TASK TO CARRY OUT:
The answer must consist of every line in the data below that holds the word "code".

____

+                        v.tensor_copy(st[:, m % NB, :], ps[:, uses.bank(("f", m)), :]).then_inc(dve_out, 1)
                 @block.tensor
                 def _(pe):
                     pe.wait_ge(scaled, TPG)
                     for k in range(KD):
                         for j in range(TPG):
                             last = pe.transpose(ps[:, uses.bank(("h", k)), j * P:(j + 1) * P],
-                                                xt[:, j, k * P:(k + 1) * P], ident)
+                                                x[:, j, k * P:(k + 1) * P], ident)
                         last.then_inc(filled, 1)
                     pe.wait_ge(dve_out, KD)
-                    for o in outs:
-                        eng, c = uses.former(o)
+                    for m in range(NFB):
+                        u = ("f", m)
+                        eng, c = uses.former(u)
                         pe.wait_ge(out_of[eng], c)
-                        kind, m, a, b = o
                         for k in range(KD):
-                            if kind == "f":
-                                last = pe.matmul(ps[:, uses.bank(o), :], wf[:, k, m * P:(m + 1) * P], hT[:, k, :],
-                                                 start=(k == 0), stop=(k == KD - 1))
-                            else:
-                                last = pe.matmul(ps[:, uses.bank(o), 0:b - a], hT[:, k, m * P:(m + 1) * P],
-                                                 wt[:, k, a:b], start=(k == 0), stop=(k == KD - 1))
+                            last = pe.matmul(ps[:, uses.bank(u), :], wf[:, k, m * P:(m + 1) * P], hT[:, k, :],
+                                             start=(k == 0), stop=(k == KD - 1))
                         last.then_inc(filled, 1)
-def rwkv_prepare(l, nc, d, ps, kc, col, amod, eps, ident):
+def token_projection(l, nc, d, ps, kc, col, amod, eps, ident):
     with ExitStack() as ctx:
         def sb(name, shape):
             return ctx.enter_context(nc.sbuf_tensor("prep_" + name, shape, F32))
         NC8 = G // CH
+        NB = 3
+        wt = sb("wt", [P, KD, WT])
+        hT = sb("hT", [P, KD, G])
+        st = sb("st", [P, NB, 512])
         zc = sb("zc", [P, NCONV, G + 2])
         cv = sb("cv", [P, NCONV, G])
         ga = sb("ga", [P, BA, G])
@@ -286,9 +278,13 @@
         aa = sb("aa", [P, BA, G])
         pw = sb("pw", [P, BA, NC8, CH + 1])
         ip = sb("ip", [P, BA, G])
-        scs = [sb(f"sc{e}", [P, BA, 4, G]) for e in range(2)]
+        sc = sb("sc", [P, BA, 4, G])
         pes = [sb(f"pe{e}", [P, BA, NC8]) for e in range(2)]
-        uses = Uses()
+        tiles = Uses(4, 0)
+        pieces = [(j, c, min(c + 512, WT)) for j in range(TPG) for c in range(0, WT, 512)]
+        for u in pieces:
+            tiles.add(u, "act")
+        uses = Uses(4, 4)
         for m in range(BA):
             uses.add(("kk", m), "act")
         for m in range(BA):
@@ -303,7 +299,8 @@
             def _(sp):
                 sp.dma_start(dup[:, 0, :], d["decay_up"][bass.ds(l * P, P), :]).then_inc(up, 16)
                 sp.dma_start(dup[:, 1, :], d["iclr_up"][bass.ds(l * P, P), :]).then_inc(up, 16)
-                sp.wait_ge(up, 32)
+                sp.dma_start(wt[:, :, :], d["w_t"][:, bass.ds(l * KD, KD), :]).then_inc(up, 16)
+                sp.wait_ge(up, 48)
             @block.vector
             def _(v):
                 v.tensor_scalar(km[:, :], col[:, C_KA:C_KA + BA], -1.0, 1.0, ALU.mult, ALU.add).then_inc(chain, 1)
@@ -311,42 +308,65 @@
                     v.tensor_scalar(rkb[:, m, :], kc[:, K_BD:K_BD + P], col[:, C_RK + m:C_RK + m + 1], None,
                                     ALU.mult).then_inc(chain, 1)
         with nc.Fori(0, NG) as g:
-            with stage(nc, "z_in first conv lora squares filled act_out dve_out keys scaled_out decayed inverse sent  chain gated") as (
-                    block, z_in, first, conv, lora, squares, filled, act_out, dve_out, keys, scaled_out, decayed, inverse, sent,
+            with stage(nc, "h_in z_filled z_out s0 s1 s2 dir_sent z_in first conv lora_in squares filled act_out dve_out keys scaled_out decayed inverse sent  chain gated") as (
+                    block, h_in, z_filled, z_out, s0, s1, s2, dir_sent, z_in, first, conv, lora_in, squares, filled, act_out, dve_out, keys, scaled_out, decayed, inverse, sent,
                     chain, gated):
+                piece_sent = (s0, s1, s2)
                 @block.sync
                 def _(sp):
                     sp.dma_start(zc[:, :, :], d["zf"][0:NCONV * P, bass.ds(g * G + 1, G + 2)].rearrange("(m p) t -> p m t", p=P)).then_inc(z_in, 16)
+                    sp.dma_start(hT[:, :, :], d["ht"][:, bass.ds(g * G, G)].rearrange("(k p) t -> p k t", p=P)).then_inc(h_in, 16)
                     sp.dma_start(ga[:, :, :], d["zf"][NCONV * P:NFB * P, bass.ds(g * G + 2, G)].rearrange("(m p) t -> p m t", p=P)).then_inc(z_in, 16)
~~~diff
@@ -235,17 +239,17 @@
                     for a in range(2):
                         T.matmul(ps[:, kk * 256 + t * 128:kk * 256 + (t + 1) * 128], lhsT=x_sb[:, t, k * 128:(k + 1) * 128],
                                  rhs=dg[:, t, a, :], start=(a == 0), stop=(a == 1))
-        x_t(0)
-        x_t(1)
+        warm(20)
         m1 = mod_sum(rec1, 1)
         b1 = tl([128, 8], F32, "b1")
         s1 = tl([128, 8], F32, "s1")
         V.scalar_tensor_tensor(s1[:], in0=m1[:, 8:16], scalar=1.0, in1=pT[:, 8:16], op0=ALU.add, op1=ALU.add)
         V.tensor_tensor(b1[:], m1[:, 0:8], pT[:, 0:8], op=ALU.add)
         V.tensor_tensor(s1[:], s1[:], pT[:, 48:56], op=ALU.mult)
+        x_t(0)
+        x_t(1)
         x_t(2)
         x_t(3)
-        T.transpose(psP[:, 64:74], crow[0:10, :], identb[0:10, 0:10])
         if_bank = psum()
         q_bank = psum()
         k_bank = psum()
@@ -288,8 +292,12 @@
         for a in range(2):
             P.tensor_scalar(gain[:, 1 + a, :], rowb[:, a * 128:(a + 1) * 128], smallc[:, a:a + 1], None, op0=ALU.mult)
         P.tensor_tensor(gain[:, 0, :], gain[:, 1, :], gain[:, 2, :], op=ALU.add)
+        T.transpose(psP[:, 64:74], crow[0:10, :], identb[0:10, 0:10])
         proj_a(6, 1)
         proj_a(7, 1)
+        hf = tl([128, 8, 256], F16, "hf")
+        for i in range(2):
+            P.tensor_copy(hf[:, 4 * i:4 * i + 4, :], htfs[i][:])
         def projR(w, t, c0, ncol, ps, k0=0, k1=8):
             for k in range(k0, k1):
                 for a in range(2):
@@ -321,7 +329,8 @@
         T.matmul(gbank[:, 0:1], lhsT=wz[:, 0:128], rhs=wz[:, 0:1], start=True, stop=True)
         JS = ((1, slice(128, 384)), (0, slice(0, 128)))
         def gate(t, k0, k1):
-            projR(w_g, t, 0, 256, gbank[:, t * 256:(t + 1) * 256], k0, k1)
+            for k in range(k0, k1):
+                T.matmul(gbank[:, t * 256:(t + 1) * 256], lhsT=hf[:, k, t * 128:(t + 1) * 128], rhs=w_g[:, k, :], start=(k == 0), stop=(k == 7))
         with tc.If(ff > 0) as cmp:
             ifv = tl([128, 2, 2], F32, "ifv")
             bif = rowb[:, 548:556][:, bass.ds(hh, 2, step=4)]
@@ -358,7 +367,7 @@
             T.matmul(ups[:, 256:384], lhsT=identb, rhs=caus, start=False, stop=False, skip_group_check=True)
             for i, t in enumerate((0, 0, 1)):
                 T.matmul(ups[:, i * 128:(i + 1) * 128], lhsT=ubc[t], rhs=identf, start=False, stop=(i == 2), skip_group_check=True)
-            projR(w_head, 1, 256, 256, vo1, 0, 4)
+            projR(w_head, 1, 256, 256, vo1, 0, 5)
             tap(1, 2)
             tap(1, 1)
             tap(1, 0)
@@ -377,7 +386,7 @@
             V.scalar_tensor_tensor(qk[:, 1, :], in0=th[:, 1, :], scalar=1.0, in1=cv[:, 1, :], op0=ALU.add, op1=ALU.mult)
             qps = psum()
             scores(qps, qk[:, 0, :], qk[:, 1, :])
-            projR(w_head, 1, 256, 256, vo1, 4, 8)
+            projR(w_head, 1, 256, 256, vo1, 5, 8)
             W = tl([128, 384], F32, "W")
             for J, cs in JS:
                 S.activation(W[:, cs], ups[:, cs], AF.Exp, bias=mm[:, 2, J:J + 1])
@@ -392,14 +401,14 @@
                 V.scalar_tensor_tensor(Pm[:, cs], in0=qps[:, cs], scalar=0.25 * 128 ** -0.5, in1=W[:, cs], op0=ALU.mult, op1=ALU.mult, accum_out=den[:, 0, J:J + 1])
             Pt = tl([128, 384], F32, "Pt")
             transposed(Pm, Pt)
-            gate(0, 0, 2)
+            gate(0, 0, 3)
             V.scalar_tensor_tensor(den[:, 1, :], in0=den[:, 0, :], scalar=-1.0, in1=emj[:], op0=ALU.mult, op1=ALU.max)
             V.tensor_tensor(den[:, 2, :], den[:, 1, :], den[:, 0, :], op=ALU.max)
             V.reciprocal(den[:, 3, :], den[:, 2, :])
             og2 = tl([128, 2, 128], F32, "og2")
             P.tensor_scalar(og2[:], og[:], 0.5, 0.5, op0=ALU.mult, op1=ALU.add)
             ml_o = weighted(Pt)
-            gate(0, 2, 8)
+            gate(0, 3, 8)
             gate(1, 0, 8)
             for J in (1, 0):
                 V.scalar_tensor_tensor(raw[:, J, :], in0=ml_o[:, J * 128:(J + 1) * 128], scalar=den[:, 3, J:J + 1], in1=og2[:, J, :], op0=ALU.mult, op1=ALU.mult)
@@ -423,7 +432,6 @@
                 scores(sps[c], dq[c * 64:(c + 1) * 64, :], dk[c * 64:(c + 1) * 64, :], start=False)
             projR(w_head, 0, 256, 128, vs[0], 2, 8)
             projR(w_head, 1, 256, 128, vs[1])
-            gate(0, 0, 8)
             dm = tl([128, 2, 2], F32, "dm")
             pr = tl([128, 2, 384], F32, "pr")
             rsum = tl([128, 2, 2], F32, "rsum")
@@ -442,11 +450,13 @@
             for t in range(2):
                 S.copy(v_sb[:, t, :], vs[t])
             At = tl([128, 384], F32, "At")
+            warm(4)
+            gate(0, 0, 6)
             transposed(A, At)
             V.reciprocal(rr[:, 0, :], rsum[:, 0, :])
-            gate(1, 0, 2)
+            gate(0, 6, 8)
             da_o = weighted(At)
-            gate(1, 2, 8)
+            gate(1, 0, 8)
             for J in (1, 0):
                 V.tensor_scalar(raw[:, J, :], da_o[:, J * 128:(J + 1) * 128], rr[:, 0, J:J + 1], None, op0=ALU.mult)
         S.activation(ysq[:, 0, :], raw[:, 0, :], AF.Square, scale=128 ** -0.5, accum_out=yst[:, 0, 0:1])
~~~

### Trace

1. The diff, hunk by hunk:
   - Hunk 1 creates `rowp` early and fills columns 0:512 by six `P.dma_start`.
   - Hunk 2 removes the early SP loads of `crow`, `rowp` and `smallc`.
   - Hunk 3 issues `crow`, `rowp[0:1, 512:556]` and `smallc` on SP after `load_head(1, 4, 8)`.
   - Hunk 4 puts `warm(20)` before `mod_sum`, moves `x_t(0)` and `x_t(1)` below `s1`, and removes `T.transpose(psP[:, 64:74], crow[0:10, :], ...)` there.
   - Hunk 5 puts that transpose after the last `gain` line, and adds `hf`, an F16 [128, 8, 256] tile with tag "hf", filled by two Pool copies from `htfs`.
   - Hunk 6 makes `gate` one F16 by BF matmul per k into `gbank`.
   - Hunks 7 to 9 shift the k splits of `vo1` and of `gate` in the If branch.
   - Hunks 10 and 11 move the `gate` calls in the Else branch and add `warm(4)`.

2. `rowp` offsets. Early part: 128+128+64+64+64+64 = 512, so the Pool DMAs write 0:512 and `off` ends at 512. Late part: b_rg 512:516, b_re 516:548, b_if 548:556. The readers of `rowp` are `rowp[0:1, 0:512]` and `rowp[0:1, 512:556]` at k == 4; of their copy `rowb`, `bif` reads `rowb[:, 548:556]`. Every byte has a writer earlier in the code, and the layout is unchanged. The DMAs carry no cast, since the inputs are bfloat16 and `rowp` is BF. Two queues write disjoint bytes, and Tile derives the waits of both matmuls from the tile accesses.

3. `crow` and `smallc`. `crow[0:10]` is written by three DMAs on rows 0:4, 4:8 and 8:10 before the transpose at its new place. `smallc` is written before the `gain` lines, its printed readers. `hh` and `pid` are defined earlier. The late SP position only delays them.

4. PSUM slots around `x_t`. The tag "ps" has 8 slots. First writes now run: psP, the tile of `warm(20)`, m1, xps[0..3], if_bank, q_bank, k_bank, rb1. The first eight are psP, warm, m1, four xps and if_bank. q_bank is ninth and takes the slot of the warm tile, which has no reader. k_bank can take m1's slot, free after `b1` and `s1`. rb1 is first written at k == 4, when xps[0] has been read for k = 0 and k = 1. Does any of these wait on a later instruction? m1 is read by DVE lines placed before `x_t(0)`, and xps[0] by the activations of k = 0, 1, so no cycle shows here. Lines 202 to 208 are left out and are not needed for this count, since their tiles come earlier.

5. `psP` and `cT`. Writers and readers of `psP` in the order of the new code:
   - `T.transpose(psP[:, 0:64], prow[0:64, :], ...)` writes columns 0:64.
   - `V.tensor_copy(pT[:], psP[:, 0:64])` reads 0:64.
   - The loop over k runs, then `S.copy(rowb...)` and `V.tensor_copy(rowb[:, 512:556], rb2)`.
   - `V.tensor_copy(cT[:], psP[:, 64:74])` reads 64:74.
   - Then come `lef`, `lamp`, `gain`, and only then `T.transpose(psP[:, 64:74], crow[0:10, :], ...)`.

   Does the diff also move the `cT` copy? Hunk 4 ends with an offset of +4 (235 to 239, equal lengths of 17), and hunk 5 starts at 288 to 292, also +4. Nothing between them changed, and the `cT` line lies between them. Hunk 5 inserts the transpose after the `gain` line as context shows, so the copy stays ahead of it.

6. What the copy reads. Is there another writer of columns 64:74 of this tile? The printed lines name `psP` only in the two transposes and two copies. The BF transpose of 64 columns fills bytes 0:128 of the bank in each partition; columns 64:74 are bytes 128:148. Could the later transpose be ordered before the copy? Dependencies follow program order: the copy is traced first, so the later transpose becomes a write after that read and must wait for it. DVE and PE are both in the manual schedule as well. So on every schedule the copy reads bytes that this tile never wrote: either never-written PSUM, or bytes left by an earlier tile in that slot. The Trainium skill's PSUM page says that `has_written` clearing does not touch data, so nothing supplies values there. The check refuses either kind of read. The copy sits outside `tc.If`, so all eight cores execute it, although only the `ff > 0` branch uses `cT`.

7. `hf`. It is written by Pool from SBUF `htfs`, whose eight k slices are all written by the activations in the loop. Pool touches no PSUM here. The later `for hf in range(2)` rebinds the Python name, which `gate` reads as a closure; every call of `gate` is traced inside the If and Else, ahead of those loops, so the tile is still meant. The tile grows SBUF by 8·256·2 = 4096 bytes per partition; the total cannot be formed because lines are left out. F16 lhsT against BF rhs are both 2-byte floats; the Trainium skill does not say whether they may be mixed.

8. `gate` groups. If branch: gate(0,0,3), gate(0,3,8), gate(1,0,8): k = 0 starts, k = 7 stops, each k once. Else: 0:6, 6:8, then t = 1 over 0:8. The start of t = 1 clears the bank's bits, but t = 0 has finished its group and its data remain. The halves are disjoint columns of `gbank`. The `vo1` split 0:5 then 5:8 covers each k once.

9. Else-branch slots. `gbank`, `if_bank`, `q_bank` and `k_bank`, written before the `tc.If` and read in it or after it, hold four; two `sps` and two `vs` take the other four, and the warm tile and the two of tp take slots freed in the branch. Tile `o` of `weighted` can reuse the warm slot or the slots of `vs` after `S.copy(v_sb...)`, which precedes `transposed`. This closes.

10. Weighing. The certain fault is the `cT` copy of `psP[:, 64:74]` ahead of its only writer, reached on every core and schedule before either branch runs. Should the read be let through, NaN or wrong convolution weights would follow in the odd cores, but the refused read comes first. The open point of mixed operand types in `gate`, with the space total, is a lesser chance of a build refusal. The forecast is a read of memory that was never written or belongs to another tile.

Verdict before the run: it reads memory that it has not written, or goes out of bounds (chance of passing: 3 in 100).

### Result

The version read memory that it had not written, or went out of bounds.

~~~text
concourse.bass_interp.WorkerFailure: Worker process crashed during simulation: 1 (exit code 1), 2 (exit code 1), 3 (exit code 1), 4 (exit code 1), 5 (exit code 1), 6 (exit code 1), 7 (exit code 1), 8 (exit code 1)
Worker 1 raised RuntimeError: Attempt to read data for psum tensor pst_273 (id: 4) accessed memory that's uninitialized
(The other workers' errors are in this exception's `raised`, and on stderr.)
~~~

____

TASK ANSWER:
2. `rowp` offsets. Early part: 128+128+64+64+64+64 = 512, so the Pool DMAs write 0:512 and `off` ends at 512. Late part: b_rg 512:516, b_re 516:548, b_if 548:556. The readers of `rowp` are `rowp[0:1, 0:512]` and `rowp[0:1, 512:556]` at k == 4; of their copy `rowb`, `bif` reads `rowb[:, 548:556]`. Every byte has a writer earlier in the code, and the layout is unchanged. The DMAs carry no cast, since the inputs are bfloat16 and `rowp` is BF. Two queues write disjoint bytes, and Tile derives the waits of both matmuls from the tile accesses.
5. `psP` and `cT`. Writers and readers of `psP` in the order of the new code:
concourse.bass_interp.WorkerFailure: Worker process crashed during simulation: 1 (exit code 1), 2 (exit code 1), 3 (exit code 1), 4 (exit code 1), 5 (exit code 1), 6 (exit code 1), 7 (exit code 1), 8 (exit code 1)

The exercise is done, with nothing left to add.